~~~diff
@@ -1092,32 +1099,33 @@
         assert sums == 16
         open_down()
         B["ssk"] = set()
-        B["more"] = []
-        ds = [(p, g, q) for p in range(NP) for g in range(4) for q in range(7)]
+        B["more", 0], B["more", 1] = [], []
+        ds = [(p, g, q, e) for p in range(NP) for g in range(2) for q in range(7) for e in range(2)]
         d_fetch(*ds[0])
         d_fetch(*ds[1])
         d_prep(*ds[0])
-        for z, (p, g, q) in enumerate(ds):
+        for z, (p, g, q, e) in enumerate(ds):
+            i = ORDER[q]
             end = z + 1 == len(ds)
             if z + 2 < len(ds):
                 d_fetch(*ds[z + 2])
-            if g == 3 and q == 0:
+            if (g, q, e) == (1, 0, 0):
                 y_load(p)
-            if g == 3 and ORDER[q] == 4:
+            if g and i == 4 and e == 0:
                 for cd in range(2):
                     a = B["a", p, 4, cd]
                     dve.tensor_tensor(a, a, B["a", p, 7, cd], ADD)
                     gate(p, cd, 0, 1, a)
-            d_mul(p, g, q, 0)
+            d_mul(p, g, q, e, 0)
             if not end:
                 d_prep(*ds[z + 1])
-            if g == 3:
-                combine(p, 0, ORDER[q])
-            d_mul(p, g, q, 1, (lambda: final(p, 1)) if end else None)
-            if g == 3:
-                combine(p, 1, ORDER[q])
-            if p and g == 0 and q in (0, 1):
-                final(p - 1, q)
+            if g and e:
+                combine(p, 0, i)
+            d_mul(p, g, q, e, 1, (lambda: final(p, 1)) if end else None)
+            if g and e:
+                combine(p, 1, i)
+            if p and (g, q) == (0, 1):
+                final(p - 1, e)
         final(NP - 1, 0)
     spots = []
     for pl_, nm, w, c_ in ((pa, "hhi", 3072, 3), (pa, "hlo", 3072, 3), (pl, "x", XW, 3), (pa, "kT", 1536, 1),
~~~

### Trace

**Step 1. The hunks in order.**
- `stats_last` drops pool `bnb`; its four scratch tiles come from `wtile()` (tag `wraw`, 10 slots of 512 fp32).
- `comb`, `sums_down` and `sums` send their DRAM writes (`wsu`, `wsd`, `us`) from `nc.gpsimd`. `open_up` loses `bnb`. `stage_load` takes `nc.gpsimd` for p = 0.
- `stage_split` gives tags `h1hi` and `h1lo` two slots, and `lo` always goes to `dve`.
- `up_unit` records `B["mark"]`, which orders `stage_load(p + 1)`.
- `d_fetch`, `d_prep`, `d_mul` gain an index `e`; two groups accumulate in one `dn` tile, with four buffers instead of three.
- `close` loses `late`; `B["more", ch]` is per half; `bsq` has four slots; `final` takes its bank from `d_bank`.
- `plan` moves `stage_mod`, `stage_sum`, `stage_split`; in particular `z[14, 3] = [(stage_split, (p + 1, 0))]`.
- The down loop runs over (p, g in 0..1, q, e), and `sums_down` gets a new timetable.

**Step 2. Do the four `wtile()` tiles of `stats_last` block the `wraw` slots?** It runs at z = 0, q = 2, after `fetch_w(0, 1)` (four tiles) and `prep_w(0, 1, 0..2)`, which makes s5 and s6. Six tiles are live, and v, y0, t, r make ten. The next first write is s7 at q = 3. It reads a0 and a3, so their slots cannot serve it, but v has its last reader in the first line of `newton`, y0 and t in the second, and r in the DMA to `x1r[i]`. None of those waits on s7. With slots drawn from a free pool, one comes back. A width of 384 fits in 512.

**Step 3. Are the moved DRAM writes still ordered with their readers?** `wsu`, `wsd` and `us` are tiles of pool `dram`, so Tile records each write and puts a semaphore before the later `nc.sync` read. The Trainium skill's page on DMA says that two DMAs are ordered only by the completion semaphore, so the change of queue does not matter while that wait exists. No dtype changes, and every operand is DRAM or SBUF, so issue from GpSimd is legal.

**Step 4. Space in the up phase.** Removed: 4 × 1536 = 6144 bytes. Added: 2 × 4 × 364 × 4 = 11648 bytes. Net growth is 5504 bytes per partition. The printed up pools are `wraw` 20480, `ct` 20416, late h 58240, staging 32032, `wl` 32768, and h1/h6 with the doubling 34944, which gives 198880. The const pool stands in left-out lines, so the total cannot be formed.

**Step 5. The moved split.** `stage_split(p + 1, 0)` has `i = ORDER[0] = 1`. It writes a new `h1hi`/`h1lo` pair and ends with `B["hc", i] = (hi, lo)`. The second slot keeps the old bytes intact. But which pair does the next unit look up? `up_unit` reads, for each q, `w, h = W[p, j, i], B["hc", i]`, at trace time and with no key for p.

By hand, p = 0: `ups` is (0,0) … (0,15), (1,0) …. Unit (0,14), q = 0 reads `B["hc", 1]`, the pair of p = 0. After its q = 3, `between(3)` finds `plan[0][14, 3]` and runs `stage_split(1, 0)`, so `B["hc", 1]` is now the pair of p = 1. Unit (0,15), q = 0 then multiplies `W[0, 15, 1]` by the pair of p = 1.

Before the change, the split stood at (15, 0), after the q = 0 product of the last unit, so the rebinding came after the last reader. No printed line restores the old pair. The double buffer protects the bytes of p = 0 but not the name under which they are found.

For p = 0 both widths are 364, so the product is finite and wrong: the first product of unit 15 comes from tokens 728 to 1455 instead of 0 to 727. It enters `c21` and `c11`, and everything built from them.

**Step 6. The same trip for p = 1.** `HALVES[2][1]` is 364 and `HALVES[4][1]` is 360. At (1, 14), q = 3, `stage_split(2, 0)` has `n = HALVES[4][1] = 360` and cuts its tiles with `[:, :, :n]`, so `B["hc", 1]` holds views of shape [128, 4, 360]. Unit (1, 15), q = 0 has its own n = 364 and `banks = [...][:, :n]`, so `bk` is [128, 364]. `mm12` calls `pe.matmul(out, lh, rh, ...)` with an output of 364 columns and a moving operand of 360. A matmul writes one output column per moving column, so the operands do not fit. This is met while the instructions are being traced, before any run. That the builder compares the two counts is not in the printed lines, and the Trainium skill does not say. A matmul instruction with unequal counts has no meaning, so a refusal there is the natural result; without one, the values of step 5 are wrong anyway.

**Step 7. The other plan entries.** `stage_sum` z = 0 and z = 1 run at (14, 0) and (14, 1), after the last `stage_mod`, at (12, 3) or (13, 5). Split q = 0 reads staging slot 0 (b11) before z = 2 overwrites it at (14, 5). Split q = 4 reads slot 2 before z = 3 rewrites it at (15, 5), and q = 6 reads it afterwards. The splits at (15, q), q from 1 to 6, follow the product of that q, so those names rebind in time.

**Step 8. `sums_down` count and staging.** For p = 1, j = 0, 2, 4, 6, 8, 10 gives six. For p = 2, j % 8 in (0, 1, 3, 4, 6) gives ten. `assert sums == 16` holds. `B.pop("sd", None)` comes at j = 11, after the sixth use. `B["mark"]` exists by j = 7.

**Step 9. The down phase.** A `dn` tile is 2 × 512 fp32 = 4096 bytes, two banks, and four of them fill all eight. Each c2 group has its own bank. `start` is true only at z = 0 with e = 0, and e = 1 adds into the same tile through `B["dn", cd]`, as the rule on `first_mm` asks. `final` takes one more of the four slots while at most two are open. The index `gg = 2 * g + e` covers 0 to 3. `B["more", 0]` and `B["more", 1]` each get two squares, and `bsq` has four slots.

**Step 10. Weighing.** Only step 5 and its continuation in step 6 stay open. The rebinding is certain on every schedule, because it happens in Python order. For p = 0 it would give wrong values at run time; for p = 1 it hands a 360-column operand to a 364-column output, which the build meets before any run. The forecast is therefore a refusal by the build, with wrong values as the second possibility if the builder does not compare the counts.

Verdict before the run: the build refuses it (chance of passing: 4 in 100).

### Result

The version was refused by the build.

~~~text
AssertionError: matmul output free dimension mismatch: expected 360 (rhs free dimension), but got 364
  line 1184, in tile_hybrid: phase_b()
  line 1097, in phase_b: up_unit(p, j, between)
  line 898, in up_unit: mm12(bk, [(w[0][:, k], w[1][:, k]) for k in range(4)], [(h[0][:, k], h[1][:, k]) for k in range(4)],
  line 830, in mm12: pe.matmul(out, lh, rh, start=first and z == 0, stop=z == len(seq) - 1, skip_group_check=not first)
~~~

-- -- --

* **What this task involves**: Repeat exactly the lines from the one containing "line 1184, in tile_hybrid: phase_b()" through the last line of the records above, both included, and nothing else.

* **Finished exercise**:
  line 1184, in tile_hybrid: phase_b()
  line 1097, in phase_b: up_unit(p, j, between)
  line 898, in up_unit: mm12(bk, [(w[0][:, k], w[1][:, k]) for k in range(4)], [(h[0][:, k], h[1][:, k]) for k in range(4)],
  line 830, in mm12: pe.matmul(out, lh, rh, start=first and z == 0, stop=z == len(seq) - 1, skip_group_check=not first)
~~~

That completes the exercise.